**WORK TASK**
Please copy every line from the records below that contains the string "while".

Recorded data
- Opening Delimiter -

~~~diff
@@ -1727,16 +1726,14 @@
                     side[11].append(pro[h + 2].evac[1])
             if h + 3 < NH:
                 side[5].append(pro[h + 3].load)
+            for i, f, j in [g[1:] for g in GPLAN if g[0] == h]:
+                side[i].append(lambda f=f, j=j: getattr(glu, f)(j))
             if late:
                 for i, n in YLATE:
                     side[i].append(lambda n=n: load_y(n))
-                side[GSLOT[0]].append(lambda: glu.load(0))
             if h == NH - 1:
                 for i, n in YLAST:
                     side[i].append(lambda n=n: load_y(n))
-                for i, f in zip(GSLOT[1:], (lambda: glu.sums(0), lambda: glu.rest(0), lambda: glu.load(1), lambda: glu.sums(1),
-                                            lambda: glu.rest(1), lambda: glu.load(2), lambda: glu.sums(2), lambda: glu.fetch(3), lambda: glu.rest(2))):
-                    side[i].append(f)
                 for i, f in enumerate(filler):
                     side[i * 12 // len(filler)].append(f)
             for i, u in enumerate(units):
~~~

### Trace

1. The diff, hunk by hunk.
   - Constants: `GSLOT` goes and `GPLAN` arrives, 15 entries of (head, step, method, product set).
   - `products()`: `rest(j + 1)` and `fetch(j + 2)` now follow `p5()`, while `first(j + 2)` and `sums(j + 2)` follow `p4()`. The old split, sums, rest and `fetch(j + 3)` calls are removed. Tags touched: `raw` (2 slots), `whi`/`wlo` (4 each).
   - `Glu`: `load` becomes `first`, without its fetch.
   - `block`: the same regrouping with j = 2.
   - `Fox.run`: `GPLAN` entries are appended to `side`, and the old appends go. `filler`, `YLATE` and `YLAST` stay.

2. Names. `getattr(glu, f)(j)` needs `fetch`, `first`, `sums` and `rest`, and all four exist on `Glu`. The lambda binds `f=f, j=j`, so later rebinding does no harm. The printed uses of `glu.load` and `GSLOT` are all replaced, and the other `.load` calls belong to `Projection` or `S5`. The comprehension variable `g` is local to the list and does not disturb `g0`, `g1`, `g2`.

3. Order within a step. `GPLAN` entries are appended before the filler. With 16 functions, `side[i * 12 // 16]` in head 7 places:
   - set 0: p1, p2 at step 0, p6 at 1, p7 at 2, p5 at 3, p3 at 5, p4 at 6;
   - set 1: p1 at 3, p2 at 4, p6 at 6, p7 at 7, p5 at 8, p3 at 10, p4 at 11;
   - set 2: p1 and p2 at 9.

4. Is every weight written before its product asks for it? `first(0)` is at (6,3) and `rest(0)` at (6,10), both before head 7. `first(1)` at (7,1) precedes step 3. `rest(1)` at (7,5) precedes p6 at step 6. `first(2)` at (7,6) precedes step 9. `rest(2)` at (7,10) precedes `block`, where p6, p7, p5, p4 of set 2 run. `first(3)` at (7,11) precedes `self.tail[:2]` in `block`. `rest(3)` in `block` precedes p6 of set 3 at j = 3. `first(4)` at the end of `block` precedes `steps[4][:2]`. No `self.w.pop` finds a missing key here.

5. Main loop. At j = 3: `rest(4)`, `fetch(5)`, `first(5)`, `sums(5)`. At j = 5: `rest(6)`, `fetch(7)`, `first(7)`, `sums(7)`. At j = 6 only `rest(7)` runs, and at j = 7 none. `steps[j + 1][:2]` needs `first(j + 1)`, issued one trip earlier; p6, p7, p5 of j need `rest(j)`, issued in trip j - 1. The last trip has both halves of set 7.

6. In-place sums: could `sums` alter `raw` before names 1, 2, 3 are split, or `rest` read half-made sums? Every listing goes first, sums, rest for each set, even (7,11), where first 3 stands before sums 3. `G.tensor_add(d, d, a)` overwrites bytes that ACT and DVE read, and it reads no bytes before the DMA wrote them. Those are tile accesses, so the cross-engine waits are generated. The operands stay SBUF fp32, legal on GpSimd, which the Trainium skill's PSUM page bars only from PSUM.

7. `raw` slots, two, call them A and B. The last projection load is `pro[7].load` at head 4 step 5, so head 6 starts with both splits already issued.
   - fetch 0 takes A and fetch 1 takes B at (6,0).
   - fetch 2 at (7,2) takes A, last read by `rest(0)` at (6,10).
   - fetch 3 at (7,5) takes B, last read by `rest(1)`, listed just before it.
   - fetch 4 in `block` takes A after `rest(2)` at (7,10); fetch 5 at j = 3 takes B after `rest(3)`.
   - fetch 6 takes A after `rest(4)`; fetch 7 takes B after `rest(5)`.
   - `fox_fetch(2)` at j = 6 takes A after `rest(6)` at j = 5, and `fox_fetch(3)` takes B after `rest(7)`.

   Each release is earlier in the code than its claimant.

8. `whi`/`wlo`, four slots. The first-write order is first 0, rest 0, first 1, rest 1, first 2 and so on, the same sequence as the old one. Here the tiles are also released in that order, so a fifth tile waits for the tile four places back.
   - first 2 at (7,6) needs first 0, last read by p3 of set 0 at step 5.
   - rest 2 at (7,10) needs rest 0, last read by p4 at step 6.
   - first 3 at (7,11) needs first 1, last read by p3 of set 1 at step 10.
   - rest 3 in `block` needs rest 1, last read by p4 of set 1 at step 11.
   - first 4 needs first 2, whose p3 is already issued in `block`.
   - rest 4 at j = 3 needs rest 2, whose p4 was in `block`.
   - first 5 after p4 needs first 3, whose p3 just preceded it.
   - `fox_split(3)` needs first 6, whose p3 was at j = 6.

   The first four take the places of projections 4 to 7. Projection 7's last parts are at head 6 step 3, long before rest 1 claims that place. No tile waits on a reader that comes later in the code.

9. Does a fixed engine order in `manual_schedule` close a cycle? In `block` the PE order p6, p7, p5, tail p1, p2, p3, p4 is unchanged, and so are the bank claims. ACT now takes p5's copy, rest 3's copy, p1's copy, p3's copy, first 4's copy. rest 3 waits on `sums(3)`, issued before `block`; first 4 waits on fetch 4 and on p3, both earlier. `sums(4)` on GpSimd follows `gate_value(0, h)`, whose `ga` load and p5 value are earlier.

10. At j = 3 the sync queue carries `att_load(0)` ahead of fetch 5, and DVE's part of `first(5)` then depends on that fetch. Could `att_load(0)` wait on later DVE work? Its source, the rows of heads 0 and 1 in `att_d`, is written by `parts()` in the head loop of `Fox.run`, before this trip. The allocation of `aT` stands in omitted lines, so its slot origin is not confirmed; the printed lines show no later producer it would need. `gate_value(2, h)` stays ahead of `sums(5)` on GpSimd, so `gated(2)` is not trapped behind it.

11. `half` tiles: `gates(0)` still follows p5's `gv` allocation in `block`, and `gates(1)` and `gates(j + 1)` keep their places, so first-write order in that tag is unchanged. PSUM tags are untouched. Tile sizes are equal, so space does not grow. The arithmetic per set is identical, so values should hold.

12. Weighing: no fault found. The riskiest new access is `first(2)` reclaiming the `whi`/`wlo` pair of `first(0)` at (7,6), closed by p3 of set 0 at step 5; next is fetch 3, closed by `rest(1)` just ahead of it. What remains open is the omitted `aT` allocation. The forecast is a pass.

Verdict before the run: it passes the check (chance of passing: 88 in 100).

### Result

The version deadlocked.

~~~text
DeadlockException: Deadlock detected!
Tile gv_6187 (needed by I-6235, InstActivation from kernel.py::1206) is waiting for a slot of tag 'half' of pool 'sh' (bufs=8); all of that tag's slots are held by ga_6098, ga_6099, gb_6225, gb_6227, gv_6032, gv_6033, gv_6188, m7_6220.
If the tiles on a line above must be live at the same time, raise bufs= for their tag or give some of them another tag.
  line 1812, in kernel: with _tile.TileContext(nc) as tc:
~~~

- Closing Delimiter -
- Opening Delimiter -

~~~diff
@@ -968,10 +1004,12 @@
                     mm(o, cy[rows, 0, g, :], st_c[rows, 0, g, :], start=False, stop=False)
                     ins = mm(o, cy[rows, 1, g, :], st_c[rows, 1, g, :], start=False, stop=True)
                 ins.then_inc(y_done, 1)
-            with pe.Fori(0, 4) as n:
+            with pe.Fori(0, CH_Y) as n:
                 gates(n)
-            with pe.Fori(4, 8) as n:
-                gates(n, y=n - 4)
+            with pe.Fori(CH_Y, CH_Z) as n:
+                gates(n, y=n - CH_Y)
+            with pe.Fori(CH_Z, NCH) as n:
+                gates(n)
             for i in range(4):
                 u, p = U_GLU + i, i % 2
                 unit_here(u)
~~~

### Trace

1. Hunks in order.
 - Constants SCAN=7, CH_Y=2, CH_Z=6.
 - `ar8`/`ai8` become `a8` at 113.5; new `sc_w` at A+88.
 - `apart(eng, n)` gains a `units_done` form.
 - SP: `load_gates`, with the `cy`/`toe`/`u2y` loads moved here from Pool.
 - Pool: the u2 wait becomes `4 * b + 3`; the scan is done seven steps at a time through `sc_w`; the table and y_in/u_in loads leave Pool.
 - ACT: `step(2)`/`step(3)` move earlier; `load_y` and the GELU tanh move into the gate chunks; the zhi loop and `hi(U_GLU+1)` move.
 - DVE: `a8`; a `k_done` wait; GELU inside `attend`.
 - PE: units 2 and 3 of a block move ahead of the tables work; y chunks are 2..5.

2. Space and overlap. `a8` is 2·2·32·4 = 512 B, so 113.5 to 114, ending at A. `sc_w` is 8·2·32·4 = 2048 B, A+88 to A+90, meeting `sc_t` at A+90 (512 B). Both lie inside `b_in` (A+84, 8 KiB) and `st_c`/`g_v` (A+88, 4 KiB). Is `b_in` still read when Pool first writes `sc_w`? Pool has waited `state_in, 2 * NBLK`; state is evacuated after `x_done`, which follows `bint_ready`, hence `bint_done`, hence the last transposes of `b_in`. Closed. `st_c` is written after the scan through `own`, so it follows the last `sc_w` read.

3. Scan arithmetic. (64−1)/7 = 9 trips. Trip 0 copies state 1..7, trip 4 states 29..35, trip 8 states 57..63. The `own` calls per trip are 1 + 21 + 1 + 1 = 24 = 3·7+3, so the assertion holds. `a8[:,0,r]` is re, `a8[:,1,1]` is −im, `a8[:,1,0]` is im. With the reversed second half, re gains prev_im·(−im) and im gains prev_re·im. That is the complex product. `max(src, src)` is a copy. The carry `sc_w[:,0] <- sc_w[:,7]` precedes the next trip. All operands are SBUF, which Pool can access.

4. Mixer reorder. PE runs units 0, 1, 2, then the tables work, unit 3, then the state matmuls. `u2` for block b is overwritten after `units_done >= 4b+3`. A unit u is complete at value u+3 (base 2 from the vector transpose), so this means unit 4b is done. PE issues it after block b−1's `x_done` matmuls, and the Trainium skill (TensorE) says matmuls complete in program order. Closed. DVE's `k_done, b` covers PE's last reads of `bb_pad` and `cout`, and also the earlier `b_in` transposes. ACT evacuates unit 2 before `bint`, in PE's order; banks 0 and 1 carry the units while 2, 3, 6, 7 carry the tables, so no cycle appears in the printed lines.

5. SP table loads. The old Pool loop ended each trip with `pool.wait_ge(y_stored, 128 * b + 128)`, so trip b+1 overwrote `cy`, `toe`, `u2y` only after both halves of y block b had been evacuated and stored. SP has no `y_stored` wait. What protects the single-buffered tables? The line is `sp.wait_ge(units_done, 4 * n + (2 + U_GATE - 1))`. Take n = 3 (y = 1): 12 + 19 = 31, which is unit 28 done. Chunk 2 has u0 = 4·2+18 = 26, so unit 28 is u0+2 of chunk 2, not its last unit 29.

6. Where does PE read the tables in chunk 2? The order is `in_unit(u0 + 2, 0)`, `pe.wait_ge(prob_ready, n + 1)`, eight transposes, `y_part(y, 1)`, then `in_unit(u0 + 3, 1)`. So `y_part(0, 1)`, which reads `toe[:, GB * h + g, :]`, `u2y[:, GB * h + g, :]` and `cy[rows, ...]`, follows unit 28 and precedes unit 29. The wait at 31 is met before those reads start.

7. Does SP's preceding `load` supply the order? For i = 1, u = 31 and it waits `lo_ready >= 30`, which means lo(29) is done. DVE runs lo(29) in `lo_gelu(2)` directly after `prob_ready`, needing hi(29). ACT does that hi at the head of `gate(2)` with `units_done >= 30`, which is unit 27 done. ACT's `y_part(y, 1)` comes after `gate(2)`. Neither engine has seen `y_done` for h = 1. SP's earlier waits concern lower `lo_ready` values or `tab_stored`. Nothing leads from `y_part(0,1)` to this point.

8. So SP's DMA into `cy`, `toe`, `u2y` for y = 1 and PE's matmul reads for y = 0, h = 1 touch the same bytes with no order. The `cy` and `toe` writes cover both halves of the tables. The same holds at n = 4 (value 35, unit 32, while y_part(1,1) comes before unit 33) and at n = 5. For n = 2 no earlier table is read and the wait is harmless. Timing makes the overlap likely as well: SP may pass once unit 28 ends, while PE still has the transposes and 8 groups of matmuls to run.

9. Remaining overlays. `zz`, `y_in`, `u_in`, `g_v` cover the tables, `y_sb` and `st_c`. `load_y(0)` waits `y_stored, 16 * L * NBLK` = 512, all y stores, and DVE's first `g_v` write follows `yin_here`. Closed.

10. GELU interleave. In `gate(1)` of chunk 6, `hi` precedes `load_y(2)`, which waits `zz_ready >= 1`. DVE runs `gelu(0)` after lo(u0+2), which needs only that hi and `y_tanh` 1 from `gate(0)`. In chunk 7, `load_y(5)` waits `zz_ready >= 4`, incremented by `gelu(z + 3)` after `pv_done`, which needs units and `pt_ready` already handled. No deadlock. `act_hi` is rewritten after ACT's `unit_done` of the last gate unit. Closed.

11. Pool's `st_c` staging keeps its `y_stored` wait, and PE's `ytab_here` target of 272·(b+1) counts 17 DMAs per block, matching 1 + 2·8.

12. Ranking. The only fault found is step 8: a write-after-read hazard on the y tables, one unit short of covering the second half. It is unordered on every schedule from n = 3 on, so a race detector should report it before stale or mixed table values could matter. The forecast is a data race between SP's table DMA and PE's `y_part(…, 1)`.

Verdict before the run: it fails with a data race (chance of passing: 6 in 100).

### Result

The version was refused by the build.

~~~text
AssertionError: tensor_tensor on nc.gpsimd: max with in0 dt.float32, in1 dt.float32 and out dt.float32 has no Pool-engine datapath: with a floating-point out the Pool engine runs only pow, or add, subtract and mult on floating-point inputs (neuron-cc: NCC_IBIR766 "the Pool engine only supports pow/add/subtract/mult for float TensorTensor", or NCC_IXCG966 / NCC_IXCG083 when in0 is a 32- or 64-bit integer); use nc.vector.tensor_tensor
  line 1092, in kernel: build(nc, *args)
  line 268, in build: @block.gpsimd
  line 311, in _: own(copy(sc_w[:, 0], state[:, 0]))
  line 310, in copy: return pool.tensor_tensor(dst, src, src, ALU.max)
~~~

- Closing Delimiter -

**RESPONSE TO THIS TASK**
   - `products()`: `rest(j + 1)` and `fetch(j + 2)` now follow `p5()`, while `first(j + 2)` and `sums(j + 2)` follow `p4()`. The old split, sums, rest and `fetch(j + 3)` calls are removed. Tags touched: `raw` (2 slots), `whi`/`wlo` (4 each).
4. Mixer reorder. PE runs units 0, 1, 2, then the tables work, unit 3, then the state matmuls. `u2` for block b is overwritten after `units_done >= 4b+3`. A unit u is complete at value u+3 (base 2 from the vector transpose), so this means unit 4b is done. PE issues it after block b−1's `x_done` matmuls, and the Trainium skill (TensorE) says matmuls complete in program order. Closed. DVE's `k_done, b` covers PE's last reads of `bb_pad` and `cout`, and also the earlier `b_in` transposes. ACT evacuates unit 2 before `bint`, in PE's order; banks 0 and 1 carry the units while 2, 3, 6, 7 carry the tables, so no cycle appears in the printed lines.
8. So SP's DMA into `cy`, `toe`, `u2y` for y = 1 and PE's matmul reads for y = 0, h = 1 touch the same bytes with no order. The `cy` and `toe` writes cover both halves of the tables. The same holds at n = 4 (value 35, unit 32, while y_part(1,1) comes before unit 33) and at n = 5. For n = 2 no earlier table is read and the wait is harmless. Timing makes the overlap likely as well: SP may pass once unit 28 ends, while PE still has the transposes and 8 groups of matmuls to run.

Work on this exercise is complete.